[About this task] After locating the line with "A Trainium2 kernel" in the data that follows, return it and every later line exactly, up to and including the line with "w_in: float32 [1, 1024, 8752]".

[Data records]
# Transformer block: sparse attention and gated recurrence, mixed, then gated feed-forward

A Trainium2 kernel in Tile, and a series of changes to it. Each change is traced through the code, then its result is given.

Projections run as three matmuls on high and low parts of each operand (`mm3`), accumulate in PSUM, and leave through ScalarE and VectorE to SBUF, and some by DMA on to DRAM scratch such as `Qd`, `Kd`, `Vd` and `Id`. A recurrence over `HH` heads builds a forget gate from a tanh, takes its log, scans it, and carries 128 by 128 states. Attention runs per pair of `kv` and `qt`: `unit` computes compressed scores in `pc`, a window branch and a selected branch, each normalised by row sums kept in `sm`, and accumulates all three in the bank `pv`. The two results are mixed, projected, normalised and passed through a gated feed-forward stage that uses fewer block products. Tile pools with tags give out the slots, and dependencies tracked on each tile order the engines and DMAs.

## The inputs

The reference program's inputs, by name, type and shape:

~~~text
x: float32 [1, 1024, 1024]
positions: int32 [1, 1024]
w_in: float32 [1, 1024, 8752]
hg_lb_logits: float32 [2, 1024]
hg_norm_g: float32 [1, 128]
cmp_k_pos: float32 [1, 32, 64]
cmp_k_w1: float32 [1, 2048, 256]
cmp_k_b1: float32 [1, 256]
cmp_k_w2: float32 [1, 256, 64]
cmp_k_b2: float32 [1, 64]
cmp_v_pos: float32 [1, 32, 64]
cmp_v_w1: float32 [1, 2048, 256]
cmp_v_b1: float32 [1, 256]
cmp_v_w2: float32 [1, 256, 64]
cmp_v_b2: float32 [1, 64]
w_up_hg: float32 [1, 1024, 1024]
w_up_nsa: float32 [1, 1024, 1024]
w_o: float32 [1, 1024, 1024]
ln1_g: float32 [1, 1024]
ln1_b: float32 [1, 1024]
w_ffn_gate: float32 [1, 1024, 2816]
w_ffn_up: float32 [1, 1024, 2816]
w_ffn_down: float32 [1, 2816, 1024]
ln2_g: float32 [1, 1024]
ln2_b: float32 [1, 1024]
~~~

[Output for this task]
A Trainium2 kernel in Tile, and a series of changes to it. Each change is traced through the code, then its result is given.

Projections run as three matmuls on high and low parts of each operand (`mm3`), accumulate in PSUM, and leave through ScalarE and VectorE to SBUF, and some by DMA on to DRAM scratch such as `Qd`, `Kd`, `Vd` and `Id`. A recurrence over `HH` heads builds a forget gate from a tanh, takes its log, scans it, and carries 128 by 128 states. Attention runs per pair of `kv` and `qt`: `unit` computes compressed scores in `pc`, a window branch and a selected branch, each normalised by row sums kept in `sm`, and accumulates all three in the bank `pv`. The two results are mixed, projected, normalised and passed through a gated feed-forward stage that uses fewer block products. Tile pools with tags give out the slots, and dependencies tracked on each tile order the engines and DMAs.

## The inputs

The reference program's inputs, by name, type and shape:

~~~text
x: float32 [1, 1024, 1024]
positions: int32 [1, 1024]
w_in: float32 [1, 1024, 8752]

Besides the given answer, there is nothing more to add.